### WHAT YOU SHOULD DO:
Repeat exactly the lines of the entries below from the one with "jnp.einsum('bghqk,bkgd->bqghd', p_w.astype(v_w.dtype), v_w)" through the one with "out = out.swapaxes(0, 1).reshape(B, S, N_HEADS", both ends included, and nothing else.
** Opening THE RECORDS block **
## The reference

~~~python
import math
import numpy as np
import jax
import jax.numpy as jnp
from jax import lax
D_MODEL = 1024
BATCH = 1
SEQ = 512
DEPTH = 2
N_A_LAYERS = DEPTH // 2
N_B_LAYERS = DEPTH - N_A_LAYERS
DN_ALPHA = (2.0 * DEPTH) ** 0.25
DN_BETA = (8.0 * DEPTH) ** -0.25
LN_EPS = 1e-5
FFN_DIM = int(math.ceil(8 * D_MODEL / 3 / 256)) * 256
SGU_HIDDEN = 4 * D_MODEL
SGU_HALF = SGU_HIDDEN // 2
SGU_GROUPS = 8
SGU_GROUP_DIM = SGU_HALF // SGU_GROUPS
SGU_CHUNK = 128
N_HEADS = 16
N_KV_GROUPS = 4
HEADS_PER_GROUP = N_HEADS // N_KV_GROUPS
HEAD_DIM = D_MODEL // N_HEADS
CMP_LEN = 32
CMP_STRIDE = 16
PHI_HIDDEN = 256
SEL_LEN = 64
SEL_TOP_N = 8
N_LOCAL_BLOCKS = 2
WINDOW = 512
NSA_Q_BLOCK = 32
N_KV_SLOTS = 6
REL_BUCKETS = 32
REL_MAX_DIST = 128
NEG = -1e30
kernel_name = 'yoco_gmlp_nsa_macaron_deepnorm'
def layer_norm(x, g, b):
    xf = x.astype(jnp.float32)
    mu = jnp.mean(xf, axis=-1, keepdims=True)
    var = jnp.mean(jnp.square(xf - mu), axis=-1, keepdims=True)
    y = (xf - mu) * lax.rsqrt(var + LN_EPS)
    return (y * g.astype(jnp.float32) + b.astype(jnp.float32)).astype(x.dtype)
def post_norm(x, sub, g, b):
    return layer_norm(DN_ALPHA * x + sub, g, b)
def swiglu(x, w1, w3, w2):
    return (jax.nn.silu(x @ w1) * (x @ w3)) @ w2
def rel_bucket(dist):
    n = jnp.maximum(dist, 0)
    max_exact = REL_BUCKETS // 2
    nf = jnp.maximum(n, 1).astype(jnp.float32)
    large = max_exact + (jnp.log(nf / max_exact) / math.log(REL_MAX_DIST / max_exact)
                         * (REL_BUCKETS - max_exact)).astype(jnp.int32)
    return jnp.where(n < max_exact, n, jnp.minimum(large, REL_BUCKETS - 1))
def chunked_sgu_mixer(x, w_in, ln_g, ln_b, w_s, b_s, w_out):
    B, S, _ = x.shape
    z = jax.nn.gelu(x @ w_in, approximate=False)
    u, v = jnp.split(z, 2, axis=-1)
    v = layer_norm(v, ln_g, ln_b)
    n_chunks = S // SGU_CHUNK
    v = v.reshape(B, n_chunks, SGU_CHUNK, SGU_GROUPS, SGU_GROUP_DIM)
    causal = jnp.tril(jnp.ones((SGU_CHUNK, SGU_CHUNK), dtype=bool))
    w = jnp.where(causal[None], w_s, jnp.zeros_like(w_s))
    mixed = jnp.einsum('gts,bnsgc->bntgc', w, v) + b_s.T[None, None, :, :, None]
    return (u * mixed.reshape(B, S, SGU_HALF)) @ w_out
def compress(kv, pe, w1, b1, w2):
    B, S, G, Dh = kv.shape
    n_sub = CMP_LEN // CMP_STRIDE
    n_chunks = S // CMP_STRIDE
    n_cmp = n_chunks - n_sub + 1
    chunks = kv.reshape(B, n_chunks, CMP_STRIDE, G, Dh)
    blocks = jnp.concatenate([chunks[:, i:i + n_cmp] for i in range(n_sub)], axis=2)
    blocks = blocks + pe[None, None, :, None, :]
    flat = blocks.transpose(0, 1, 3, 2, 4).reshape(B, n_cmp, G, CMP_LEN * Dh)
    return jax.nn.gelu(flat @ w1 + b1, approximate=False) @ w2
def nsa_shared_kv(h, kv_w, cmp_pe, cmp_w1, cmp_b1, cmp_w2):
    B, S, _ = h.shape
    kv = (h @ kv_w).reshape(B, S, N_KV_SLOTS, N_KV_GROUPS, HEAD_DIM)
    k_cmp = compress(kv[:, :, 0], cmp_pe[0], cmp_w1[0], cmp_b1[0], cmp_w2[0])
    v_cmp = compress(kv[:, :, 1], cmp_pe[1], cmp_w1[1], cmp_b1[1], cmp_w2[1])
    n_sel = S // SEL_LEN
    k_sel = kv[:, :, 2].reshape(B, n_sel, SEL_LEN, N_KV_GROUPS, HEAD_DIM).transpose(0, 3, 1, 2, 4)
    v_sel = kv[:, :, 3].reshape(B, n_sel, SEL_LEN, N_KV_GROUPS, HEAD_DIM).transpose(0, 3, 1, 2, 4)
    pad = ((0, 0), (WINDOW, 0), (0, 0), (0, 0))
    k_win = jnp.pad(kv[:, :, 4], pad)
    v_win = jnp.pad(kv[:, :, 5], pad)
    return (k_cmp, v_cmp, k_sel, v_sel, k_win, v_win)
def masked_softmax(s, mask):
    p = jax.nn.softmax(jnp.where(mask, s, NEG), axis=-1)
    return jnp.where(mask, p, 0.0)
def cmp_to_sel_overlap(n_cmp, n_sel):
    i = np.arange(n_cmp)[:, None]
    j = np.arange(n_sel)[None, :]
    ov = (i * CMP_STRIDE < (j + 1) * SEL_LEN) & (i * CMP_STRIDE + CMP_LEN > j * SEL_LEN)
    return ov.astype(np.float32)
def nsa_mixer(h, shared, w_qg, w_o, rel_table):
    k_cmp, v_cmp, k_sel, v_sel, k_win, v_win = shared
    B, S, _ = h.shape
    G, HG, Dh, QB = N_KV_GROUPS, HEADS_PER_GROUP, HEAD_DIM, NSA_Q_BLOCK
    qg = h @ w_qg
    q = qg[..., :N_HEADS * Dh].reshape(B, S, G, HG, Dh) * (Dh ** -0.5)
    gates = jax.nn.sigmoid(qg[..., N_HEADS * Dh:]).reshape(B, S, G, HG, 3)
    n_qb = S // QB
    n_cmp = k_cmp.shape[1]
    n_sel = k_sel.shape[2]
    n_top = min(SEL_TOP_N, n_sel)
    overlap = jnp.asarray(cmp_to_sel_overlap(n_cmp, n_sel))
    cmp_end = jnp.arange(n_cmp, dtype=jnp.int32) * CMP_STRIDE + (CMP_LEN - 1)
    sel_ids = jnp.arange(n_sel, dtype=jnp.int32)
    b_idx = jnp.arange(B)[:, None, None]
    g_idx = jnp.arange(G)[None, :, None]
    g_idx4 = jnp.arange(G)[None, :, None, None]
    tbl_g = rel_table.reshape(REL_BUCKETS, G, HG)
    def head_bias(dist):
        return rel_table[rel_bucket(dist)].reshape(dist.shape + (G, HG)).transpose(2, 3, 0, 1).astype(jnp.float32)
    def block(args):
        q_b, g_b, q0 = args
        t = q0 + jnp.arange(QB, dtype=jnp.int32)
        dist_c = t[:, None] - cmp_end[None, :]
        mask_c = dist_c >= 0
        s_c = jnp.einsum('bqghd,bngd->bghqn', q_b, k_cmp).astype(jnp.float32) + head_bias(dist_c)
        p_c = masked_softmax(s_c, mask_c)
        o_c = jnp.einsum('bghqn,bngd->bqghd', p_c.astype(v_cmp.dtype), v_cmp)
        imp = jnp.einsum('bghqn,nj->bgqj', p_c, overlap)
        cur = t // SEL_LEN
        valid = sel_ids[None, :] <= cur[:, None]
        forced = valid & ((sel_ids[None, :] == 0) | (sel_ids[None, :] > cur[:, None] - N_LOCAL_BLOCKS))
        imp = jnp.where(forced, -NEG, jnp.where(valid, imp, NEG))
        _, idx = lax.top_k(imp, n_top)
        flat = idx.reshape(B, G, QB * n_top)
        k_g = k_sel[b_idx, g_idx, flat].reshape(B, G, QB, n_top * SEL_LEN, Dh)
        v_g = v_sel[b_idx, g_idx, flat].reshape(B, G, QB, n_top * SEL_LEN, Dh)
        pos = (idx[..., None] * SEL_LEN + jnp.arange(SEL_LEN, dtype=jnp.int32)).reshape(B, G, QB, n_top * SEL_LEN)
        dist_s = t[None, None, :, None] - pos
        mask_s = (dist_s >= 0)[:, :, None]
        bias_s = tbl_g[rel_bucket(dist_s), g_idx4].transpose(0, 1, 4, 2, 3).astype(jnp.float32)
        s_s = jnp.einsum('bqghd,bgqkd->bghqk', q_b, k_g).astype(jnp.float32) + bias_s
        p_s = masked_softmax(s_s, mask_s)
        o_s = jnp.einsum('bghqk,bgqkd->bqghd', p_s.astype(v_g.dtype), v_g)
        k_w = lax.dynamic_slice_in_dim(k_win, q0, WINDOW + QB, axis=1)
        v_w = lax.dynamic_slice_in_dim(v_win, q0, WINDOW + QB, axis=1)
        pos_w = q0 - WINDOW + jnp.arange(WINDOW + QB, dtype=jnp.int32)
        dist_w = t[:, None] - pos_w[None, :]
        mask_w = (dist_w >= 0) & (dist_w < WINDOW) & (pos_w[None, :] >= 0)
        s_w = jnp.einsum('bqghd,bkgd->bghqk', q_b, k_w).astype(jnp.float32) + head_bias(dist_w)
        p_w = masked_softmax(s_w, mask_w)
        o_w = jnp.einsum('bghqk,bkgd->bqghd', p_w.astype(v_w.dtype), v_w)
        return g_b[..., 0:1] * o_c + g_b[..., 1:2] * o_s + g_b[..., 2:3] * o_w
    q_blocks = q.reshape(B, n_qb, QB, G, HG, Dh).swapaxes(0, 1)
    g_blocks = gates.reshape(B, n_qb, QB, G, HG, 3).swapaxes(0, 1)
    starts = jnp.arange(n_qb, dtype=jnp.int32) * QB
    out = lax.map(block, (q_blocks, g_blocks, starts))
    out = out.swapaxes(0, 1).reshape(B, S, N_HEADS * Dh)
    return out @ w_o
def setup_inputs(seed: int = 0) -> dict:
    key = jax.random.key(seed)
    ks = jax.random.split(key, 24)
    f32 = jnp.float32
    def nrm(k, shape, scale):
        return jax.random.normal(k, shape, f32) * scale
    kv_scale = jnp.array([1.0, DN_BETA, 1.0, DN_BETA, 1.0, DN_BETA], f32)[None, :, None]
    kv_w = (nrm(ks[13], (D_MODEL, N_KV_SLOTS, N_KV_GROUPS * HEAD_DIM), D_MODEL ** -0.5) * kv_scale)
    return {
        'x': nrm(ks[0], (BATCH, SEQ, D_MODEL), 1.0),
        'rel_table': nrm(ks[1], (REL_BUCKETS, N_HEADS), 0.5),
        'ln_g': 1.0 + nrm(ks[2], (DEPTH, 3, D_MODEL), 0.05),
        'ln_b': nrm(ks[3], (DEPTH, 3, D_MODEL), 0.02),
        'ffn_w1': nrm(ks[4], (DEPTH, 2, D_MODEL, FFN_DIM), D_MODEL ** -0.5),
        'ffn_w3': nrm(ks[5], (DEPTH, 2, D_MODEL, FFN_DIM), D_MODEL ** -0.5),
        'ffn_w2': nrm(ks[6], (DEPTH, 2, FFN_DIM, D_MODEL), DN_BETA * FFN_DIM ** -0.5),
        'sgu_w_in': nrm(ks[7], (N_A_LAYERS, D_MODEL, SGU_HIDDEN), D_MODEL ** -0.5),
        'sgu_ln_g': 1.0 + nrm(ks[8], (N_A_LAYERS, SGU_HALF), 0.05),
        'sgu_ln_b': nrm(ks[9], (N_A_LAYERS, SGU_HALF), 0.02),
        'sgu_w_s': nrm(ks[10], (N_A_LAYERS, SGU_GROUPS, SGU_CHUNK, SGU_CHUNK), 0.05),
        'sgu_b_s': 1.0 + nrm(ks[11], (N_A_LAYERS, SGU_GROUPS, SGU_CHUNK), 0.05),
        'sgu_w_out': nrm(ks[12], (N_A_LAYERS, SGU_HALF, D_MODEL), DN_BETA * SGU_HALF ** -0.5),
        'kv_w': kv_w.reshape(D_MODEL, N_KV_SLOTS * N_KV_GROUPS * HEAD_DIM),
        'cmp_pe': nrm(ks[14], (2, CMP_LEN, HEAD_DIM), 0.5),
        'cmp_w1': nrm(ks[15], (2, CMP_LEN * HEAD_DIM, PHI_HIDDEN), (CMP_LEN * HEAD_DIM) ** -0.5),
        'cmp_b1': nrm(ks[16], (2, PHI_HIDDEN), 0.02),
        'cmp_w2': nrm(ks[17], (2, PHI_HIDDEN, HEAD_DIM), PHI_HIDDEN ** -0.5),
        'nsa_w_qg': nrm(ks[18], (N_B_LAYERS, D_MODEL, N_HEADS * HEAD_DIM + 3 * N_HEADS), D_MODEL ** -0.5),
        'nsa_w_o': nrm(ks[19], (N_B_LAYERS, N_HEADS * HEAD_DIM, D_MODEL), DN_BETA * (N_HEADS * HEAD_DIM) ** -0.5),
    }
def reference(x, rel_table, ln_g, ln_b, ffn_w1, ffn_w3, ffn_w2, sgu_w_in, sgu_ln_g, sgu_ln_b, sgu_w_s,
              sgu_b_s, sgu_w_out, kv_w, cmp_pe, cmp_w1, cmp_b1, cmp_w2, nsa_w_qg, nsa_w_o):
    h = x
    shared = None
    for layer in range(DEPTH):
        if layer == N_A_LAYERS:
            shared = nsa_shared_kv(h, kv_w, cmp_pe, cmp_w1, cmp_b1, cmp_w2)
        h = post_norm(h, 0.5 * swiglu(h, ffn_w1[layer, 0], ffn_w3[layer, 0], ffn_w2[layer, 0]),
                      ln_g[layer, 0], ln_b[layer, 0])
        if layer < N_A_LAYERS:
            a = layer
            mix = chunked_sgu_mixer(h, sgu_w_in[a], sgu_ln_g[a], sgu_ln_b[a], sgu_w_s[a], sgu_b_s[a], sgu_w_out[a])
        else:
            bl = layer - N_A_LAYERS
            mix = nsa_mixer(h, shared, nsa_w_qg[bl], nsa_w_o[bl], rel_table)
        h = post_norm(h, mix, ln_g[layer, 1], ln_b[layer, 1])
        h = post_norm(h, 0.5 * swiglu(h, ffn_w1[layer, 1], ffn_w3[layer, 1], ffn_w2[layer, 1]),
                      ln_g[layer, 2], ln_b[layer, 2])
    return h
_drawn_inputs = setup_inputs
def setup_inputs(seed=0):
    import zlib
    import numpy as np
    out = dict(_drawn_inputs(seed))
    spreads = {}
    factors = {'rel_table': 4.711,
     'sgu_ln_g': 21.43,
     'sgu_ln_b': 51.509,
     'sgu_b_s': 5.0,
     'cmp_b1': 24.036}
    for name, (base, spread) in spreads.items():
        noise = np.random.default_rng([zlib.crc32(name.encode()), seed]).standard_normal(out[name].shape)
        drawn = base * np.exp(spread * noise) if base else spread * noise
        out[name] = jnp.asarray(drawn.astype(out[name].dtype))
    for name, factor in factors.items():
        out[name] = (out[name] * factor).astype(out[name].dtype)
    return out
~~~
** Closing THE RECORDS block **
### ANSWER TO THE PROBLEM:
        o_w = jnp.einsum('bghqk,bkgd->bqghd', p_w.astype(v_w.dtype), v_w)
        return g_b[..., 0:1] * o_c + g_b[..., 1:2] * o_s + g_b[..., 2:3] * o_w
    q_blocks = q.reshape(B, n_qb, QB, G, HG, Dh).swapaxes(0, 1)
    g_blocks = gates.reshape(B, n_qb, QB, G, HG, 3).swapaxes(0, 1)
    starts = jnp.arange(n_qb, dtype=jnp.int32) * QB
    out = lax.map(block, (q_blocks, g_blocks, starts))
    out = out.swapaxes(0, 1).reshape(B, S, N_HEADS * Dh)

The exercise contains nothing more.